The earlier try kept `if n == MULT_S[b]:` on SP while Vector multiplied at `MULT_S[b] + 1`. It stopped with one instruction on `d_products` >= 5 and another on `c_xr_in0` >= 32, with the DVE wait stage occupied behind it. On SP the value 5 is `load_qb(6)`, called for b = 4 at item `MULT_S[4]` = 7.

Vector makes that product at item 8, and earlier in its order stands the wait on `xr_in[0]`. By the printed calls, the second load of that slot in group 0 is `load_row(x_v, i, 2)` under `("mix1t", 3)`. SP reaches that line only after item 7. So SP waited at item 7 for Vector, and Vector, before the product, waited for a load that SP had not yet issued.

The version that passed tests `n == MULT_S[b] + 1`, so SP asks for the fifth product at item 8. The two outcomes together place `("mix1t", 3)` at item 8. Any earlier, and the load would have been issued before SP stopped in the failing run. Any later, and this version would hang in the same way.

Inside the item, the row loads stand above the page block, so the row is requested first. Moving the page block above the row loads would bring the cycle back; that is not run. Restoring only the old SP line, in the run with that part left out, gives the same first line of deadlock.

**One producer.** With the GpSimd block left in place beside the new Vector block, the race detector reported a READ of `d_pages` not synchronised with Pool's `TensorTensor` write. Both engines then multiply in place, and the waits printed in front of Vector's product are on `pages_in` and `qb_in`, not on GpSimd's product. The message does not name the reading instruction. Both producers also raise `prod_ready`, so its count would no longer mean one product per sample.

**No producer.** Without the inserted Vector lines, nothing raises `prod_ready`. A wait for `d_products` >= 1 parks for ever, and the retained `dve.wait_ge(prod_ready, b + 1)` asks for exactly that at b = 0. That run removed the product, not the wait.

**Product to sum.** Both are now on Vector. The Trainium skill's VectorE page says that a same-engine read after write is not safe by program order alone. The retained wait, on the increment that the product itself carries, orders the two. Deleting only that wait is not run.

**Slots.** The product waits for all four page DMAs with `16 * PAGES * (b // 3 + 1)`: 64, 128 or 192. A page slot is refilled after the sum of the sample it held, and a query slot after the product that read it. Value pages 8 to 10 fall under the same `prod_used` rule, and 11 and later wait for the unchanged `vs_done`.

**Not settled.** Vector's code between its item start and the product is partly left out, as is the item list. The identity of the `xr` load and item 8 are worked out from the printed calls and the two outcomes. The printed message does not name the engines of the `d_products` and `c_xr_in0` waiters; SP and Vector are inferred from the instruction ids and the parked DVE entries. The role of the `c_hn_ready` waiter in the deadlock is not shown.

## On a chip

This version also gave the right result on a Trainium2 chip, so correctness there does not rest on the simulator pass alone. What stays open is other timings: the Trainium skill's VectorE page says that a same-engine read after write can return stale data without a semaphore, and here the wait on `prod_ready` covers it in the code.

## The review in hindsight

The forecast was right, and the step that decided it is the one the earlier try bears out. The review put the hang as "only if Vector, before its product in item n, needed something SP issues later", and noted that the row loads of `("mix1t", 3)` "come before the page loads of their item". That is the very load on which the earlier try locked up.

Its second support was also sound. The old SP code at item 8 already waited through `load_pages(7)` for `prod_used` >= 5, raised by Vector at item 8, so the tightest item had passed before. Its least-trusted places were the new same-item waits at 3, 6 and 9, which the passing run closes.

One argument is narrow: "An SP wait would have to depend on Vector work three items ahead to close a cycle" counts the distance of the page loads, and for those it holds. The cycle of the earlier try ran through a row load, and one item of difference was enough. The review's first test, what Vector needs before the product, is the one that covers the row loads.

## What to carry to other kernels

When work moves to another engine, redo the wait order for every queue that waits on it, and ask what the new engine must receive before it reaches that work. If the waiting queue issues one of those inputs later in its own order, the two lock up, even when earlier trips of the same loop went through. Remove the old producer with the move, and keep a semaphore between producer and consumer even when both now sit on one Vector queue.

____

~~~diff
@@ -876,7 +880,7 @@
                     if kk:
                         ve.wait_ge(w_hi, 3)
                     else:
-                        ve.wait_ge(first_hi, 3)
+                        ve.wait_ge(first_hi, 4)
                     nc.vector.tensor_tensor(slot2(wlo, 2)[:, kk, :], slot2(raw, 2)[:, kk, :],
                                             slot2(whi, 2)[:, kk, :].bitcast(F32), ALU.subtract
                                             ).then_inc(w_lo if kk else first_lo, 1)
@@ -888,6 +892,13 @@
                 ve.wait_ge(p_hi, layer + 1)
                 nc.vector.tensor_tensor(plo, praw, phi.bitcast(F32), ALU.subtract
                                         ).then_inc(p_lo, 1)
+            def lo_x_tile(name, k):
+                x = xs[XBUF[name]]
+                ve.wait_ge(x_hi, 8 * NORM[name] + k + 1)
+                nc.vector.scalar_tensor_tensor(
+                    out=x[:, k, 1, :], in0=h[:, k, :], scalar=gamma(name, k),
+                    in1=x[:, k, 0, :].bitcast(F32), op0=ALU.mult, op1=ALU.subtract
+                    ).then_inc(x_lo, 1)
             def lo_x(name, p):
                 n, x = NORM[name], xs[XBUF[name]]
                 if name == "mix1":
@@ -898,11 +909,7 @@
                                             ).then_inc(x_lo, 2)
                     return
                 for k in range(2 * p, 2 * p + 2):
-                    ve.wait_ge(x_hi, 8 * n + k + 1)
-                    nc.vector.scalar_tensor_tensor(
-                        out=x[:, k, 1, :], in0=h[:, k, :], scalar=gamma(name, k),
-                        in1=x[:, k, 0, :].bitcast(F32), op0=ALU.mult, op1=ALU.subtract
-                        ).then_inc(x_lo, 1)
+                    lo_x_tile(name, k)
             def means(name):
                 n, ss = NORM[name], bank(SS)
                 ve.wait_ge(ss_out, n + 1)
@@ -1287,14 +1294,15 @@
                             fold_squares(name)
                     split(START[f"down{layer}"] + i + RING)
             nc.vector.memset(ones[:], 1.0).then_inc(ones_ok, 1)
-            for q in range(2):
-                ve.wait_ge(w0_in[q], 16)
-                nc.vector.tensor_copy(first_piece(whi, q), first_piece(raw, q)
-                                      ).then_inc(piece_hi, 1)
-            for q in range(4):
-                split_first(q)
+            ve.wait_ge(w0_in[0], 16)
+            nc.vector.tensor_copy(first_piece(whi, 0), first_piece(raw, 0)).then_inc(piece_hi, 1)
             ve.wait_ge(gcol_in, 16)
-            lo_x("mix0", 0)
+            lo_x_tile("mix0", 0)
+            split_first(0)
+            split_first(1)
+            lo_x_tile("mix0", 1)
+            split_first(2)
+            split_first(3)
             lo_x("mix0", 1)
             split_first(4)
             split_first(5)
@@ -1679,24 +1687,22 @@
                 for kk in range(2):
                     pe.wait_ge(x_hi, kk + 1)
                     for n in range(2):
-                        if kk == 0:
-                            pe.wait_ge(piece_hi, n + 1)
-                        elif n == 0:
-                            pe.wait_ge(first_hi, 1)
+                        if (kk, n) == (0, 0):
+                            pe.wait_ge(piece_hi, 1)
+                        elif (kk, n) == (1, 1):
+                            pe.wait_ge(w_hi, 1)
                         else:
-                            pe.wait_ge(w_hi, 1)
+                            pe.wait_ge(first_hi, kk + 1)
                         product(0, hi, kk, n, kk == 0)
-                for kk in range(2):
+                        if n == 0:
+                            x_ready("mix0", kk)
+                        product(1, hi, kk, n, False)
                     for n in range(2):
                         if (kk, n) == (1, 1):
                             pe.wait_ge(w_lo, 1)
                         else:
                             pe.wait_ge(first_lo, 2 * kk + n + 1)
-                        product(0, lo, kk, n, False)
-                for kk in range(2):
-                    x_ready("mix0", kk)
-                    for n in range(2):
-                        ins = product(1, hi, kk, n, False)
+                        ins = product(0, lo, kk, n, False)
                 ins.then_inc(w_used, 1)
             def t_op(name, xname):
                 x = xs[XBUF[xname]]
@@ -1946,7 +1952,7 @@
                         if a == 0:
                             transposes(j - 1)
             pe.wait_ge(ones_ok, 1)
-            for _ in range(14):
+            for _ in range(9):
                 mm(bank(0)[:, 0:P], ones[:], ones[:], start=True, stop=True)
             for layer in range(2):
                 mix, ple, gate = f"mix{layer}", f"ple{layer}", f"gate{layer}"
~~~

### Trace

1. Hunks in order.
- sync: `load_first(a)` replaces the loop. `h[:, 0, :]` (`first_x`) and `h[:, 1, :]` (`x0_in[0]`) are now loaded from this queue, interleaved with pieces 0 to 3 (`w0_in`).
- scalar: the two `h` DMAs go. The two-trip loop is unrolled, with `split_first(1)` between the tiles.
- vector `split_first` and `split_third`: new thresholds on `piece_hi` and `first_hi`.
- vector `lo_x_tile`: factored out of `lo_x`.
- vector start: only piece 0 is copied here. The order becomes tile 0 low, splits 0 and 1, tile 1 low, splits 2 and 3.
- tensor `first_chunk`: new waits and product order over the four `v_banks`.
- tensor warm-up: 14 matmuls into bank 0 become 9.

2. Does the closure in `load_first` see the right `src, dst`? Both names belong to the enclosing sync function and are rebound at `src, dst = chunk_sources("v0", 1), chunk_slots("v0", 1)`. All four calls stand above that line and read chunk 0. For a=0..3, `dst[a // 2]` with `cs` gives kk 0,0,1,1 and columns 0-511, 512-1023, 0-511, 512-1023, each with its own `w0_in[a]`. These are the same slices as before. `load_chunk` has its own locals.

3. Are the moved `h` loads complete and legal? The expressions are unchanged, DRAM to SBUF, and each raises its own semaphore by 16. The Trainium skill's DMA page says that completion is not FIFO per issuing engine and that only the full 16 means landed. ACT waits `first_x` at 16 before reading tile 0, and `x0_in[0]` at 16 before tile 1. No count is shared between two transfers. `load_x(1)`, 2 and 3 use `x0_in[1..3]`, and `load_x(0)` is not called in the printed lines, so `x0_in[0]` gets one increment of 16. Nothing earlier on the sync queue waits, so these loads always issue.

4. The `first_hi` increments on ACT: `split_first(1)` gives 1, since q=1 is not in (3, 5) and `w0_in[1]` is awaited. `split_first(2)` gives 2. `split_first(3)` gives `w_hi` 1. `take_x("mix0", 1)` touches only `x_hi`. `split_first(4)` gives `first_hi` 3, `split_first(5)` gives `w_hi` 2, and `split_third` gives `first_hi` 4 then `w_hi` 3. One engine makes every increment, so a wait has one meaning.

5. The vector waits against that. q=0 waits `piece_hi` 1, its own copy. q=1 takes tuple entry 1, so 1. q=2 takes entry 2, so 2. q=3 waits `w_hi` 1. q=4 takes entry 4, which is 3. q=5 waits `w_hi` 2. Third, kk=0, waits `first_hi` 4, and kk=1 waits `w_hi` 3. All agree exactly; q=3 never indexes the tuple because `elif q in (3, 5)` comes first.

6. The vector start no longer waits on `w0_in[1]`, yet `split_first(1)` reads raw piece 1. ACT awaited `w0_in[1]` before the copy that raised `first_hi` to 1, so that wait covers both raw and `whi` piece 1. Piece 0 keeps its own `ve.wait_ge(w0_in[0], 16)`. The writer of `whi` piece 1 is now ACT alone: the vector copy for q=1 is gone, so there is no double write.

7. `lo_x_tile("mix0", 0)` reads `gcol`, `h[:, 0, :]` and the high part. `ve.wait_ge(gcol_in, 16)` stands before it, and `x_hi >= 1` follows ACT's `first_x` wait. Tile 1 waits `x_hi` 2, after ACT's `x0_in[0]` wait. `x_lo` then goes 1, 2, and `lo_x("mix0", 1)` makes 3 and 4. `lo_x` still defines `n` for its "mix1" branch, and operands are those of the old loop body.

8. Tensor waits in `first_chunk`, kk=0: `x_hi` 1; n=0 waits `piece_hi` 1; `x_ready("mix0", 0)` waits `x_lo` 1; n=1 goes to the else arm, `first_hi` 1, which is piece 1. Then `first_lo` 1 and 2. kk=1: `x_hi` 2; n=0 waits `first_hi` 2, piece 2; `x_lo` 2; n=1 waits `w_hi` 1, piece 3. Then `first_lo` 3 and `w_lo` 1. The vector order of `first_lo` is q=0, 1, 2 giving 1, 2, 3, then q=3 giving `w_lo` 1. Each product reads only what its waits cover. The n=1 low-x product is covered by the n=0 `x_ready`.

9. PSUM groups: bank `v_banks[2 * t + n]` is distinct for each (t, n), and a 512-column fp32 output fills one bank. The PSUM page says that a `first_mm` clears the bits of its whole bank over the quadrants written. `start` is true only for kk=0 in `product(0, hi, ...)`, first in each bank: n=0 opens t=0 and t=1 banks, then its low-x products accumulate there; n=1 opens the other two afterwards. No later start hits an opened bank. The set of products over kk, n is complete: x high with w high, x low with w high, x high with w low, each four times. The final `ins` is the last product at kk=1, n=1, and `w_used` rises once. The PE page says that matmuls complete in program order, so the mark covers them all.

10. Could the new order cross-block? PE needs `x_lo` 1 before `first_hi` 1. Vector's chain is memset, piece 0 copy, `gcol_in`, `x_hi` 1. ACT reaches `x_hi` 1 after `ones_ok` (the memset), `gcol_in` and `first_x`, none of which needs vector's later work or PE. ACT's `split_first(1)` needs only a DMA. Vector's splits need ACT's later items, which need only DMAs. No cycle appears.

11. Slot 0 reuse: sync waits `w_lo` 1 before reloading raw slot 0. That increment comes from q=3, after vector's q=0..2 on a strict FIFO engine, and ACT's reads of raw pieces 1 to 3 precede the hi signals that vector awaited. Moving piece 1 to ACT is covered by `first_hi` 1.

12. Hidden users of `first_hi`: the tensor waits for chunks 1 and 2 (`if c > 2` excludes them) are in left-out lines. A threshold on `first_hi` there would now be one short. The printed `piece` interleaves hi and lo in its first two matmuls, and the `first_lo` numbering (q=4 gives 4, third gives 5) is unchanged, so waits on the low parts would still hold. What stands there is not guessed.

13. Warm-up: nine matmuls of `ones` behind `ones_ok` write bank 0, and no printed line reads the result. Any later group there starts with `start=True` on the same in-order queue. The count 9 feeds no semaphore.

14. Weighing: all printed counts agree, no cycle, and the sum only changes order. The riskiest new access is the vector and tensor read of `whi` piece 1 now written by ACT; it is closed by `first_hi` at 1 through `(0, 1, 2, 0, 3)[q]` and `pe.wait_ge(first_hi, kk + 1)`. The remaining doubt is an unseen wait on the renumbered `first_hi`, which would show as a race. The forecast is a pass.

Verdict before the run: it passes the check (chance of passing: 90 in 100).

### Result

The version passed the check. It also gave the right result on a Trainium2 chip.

____

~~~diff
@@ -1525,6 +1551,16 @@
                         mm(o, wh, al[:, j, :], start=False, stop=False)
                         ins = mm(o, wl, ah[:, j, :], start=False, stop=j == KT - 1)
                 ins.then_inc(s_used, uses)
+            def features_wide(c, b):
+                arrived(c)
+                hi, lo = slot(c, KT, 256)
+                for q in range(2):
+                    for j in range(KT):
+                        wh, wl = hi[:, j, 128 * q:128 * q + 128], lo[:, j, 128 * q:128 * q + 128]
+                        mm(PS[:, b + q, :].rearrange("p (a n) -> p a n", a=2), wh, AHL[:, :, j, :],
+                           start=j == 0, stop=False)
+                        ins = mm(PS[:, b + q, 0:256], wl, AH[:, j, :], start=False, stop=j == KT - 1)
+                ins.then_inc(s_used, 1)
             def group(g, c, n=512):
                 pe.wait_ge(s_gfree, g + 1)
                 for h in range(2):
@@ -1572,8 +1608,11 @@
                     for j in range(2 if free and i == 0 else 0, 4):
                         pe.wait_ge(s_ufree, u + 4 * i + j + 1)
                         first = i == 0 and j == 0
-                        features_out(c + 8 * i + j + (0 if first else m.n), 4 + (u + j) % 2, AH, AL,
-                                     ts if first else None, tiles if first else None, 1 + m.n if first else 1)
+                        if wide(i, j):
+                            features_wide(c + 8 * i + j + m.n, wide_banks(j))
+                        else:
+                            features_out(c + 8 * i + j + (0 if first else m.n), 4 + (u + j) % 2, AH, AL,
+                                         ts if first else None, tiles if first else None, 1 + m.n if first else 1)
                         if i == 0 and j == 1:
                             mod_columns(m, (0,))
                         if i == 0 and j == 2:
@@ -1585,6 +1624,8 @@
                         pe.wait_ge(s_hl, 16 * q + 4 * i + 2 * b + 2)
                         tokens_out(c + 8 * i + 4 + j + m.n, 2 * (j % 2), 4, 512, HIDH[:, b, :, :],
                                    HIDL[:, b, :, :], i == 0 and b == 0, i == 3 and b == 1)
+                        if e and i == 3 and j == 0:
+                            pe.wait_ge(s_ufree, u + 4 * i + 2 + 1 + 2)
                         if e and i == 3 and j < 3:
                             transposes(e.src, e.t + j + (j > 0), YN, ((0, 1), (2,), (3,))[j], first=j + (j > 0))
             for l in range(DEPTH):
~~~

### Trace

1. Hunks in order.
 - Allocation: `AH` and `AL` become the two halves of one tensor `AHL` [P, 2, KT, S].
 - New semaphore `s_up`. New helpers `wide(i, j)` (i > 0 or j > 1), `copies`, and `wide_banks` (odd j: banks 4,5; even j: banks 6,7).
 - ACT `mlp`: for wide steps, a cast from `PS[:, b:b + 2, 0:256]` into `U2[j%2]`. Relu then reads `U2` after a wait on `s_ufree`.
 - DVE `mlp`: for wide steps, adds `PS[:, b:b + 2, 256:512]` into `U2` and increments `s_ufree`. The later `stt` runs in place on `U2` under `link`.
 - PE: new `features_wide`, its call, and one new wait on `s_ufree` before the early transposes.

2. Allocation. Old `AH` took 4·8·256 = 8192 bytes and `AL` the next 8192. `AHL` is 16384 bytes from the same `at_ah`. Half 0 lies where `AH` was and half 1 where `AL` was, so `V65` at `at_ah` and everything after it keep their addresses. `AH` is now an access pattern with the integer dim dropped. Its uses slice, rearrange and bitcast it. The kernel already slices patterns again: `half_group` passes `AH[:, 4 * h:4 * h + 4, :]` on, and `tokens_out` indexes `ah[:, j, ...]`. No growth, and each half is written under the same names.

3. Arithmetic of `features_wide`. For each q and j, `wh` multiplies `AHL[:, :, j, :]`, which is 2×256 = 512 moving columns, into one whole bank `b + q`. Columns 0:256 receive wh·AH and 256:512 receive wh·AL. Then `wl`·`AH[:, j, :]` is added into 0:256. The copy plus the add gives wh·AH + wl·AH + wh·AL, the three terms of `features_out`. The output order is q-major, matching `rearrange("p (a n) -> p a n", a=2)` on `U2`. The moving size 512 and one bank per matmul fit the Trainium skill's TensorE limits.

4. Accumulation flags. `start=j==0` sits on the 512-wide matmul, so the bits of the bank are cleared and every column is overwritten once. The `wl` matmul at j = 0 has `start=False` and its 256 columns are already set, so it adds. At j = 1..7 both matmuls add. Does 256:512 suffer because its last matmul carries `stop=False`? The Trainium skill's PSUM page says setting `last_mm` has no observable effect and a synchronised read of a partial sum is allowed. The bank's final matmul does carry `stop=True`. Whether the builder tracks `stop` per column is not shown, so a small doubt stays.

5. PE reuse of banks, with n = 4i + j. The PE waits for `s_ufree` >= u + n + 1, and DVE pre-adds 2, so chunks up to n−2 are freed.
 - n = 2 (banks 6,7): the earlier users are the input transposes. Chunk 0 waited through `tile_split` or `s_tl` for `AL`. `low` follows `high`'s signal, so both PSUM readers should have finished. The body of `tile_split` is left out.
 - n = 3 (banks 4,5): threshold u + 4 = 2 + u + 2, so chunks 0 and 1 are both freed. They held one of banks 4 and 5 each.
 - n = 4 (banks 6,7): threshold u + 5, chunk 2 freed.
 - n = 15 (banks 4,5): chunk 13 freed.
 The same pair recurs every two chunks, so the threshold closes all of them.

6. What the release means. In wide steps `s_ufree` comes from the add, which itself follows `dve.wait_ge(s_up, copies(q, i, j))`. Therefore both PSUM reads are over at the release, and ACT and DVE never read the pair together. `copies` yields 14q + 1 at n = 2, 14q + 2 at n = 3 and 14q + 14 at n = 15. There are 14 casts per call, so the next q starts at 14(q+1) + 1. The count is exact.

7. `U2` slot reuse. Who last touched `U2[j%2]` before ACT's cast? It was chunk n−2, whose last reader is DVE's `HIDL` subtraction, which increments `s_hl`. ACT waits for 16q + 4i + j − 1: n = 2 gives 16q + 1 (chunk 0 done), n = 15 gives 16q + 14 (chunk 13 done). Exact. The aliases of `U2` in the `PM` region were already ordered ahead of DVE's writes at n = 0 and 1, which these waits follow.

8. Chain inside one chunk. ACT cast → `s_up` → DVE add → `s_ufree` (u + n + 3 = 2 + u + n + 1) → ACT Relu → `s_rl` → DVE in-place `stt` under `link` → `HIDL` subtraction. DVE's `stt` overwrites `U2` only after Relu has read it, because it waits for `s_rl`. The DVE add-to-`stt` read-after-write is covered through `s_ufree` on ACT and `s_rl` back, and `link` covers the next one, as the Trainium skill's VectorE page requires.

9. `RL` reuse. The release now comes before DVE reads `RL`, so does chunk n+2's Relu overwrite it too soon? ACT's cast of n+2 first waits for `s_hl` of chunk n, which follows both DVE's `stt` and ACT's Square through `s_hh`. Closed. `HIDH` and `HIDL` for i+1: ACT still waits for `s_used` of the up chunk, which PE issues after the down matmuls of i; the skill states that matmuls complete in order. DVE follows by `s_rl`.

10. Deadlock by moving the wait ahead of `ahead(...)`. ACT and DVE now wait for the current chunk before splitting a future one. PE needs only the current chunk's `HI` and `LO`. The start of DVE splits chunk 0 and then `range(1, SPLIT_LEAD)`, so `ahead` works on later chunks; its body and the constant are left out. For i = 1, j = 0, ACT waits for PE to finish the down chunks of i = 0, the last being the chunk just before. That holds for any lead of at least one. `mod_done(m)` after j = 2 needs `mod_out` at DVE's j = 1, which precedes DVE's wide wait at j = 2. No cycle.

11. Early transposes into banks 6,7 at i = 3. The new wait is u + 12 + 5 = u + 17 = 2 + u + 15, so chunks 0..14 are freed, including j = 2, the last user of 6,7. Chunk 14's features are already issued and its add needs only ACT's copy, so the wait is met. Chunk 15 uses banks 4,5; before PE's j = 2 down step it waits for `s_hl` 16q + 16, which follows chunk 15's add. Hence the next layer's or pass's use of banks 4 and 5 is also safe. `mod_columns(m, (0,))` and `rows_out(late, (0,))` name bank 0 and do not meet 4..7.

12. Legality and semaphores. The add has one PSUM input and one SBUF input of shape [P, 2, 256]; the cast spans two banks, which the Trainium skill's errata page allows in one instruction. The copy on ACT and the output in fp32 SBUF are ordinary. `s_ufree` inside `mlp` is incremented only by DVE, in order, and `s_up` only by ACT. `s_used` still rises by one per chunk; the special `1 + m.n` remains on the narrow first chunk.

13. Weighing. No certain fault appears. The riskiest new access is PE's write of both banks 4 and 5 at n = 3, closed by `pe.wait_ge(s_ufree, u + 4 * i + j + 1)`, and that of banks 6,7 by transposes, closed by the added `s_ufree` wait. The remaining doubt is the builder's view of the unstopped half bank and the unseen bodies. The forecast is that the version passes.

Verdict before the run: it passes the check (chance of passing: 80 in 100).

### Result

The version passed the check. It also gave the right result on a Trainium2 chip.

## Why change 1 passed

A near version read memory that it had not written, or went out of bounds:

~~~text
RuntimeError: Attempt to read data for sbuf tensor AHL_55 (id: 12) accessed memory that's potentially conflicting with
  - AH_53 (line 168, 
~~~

____

### TASK TO CARRY OUT
Reproduce exactly the lines above from the line with "- vector start: only" to the line with "- tensor warm-up: 14", including both, and add nothing.

### EXERCISE ANSWER
- vector start: only piece 0 is copied here. The order becomes tile 0 low, splits 0 and 1, tile 1 low, splits 2 and 3.
- tensor `first_chunk`: new waits and product order over the four `v_banks`.
- tensor warm-up: 14 matmuls into bank 0 become 9.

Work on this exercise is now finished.